____ Stored data

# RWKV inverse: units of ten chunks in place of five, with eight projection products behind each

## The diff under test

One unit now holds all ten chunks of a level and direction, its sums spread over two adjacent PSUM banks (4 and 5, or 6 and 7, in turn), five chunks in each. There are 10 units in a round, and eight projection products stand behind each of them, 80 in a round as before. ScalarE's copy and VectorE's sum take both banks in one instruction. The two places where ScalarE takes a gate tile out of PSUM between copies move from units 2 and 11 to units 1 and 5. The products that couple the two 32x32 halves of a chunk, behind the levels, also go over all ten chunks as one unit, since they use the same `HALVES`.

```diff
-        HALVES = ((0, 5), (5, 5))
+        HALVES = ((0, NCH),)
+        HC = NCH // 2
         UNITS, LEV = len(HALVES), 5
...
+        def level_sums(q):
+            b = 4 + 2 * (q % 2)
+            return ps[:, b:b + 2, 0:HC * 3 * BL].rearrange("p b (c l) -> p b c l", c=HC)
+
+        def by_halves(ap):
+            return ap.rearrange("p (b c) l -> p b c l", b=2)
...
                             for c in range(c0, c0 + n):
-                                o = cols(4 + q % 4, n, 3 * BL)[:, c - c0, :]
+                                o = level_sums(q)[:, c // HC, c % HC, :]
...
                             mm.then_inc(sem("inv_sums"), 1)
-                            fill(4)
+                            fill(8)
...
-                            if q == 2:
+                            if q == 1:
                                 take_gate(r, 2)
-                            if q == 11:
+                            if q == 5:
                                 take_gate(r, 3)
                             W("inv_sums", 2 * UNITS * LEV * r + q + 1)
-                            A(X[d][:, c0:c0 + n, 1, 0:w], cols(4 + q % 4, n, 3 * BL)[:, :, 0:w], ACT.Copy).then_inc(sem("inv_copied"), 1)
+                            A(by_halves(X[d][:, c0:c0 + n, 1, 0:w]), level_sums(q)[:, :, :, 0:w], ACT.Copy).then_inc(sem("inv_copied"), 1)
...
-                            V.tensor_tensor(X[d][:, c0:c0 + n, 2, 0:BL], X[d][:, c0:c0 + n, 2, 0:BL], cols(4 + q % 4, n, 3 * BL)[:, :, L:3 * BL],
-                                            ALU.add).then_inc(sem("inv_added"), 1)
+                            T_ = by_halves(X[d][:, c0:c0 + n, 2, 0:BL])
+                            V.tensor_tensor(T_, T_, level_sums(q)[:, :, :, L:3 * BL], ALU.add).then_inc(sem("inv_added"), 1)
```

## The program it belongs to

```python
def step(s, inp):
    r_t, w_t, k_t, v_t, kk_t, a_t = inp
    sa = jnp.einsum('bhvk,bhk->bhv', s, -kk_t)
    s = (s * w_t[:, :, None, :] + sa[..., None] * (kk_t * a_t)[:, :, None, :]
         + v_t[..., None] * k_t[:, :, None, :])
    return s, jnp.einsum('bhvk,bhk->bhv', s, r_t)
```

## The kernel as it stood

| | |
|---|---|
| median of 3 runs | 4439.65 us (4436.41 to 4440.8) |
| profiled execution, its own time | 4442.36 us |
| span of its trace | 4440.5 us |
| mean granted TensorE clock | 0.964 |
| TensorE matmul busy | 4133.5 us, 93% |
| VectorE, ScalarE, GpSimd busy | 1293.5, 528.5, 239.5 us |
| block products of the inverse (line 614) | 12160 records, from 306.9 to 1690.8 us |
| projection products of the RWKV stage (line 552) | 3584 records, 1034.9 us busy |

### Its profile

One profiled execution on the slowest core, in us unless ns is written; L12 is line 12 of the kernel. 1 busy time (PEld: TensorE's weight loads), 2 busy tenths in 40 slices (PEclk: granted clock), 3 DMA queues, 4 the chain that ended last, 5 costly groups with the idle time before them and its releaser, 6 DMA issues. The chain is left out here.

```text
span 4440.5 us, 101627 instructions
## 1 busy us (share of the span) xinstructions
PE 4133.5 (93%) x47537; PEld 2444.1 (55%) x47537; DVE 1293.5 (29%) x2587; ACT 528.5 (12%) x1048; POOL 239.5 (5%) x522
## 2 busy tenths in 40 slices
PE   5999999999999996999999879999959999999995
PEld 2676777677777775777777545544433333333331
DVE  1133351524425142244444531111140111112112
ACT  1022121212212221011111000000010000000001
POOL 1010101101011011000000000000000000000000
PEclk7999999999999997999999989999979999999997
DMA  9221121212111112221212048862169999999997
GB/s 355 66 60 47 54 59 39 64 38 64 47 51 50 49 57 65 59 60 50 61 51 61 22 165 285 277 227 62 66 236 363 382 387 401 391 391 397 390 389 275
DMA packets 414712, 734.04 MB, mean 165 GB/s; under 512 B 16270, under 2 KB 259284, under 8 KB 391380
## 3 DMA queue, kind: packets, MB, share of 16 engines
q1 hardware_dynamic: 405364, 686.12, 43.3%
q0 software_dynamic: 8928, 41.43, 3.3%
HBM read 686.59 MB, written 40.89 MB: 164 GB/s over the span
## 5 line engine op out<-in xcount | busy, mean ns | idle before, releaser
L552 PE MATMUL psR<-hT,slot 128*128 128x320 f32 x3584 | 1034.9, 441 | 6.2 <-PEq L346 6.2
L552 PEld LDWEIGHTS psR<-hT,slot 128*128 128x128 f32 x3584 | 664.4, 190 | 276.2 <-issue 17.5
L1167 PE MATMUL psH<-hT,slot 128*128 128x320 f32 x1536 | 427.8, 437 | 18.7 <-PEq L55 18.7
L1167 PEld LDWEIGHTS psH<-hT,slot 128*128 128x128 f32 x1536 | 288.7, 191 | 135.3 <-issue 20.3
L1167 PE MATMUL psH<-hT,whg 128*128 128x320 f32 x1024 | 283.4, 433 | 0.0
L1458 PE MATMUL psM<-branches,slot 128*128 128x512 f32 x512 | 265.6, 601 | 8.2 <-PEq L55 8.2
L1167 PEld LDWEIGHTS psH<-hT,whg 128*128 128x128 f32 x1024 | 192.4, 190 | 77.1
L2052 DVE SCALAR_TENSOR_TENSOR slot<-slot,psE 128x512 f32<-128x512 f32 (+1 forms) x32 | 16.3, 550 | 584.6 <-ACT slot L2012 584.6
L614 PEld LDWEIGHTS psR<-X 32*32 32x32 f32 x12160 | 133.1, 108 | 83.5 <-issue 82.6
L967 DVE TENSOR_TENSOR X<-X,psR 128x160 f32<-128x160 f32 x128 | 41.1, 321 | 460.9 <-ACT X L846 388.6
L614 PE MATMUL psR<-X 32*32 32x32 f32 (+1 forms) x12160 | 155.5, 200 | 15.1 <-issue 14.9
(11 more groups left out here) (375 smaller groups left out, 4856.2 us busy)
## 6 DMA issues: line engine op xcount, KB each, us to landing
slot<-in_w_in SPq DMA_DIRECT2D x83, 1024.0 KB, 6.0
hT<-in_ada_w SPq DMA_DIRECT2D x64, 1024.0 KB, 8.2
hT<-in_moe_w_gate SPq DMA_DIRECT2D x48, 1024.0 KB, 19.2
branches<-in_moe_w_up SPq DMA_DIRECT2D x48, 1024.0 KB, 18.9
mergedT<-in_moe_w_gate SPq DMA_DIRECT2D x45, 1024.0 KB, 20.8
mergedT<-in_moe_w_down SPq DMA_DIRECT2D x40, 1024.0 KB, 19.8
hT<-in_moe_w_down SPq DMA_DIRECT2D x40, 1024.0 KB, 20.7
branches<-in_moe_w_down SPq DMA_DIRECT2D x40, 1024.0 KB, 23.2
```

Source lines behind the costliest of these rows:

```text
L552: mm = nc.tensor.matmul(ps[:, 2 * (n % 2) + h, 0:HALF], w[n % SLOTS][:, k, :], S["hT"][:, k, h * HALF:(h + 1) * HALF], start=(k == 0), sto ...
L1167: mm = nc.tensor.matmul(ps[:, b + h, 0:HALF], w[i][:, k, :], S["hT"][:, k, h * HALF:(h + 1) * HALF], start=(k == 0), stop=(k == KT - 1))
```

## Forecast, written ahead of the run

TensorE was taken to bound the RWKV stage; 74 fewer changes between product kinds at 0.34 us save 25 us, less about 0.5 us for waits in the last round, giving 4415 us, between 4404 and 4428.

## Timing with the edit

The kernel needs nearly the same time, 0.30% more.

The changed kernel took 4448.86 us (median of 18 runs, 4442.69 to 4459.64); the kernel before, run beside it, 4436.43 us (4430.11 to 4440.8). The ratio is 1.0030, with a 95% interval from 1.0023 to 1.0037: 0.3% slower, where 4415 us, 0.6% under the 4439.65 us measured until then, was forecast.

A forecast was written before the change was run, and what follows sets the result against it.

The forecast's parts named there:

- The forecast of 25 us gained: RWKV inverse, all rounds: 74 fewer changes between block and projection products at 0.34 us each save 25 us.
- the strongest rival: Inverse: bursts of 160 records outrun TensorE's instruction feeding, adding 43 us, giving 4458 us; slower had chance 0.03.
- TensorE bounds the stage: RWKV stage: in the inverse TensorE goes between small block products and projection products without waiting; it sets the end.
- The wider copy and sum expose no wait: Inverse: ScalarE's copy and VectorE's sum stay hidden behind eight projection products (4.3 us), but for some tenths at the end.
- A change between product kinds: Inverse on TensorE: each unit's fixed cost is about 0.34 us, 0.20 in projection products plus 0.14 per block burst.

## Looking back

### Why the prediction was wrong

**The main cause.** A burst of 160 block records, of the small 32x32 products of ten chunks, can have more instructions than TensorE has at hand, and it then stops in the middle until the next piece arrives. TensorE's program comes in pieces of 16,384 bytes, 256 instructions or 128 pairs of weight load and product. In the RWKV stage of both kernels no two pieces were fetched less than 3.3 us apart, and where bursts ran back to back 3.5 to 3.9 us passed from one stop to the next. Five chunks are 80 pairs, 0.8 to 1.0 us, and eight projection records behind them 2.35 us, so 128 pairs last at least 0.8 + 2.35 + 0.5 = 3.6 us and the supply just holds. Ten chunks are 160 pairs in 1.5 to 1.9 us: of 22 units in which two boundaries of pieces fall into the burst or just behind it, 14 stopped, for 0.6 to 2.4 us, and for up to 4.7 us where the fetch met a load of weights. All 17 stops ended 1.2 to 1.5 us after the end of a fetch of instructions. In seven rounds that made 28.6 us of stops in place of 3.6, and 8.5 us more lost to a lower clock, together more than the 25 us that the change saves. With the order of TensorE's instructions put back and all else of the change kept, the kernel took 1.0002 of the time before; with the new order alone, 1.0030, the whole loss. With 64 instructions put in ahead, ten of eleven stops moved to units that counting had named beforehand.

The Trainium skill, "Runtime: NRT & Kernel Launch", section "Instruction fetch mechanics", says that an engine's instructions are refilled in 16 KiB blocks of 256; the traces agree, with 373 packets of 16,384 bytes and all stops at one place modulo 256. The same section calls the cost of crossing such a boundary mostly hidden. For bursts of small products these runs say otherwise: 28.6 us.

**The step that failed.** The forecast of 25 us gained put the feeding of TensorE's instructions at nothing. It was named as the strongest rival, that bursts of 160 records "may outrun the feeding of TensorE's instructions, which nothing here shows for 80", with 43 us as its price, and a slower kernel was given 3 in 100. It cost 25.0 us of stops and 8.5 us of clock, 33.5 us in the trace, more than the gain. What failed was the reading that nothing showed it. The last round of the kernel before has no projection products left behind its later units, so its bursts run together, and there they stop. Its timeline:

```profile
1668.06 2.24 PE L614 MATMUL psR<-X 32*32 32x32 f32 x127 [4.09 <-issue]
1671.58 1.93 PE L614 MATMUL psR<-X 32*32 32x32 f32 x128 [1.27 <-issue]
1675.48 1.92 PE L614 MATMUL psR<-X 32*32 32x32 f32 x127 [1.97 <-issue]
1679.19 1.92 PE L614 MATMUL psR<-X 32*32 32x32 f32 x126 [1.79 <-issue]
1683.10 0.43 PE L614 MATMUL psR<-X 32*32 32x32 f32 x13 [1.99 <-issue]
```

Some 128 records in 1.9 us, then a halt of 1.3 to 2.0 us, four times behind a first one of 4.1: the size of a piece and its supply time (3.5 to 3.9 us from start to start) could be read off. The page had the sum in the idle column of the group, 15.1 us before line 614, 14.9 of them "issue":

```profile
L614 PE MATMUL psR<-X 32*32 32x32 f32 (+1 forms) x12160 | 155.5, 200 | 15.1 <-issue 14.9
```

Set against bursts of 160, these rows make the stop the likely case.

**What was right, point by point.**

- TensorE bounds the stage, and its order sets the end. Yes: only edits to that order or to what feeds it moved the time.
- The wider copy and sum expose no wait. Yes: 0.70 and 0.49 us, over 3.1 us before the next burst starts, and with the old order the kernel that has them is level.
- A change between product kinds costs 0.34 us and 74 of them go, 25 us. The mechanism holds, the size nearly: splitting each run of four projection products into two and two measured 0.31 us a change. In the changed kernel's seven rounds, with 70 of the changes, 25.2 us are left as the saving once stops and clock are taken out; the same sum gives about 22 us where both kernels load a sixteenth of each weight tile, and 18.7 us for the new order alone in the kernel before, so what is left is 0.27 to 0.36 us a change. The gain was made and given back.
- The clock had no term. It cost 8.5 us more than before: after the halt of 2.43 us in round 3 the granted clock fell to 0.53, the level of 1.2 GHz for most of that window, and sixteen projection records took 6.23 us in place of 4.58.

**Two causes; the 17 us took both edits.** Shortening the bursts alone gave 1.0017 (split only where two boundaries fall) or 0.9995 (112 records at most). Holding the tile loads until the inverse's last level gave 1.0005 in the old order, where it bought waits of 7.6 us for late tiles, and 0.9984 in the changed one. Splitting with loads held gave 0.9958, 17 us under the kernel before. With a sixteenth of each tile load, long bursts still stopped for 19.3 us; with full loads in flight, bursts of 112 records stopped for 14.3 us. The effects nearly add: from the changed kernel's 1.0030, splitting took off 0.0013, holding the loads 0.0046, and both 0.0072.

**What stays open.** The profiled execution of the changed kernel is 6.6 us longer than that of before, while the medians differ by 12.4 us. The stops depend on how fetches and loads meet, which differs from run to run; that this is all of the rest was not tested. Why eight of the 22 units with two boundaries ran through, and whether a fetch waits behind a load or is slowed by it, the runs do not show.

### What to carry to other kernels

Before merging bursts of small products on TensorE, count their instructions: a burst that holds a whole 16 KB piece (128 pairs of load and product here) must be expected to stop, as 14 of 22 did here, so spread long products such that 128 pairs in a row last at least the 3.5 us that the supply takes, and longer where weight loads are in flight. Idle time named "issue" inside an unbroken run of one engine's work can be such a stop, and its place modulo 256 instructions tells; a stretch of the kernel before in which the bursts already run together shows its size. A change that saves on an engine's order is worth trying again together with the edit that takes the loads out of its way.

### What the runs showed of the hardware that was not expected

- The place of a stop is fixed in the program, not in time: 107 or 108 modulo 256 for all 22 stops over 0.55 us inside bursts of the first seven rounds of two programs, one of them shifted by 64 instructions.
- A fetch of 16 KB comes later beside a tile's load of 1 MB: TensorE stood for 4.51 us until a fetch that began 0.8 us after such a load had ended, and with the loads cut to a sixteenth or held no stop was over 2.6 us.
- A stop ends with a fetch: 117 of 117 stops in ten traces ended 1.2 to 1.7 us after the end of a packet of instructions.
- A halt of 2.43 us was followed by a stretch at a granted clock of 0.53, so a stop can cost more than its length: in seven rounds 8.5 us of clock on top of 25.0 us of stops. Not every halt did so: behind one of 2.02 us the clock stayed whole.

________

» Requirement: Lines above that contain the string "share" make up the answer.

» Exercise response:
## 1 busy us (share of the span) xinstructions
## 3 DMA queue, kind: packets, MB, share of 16 engines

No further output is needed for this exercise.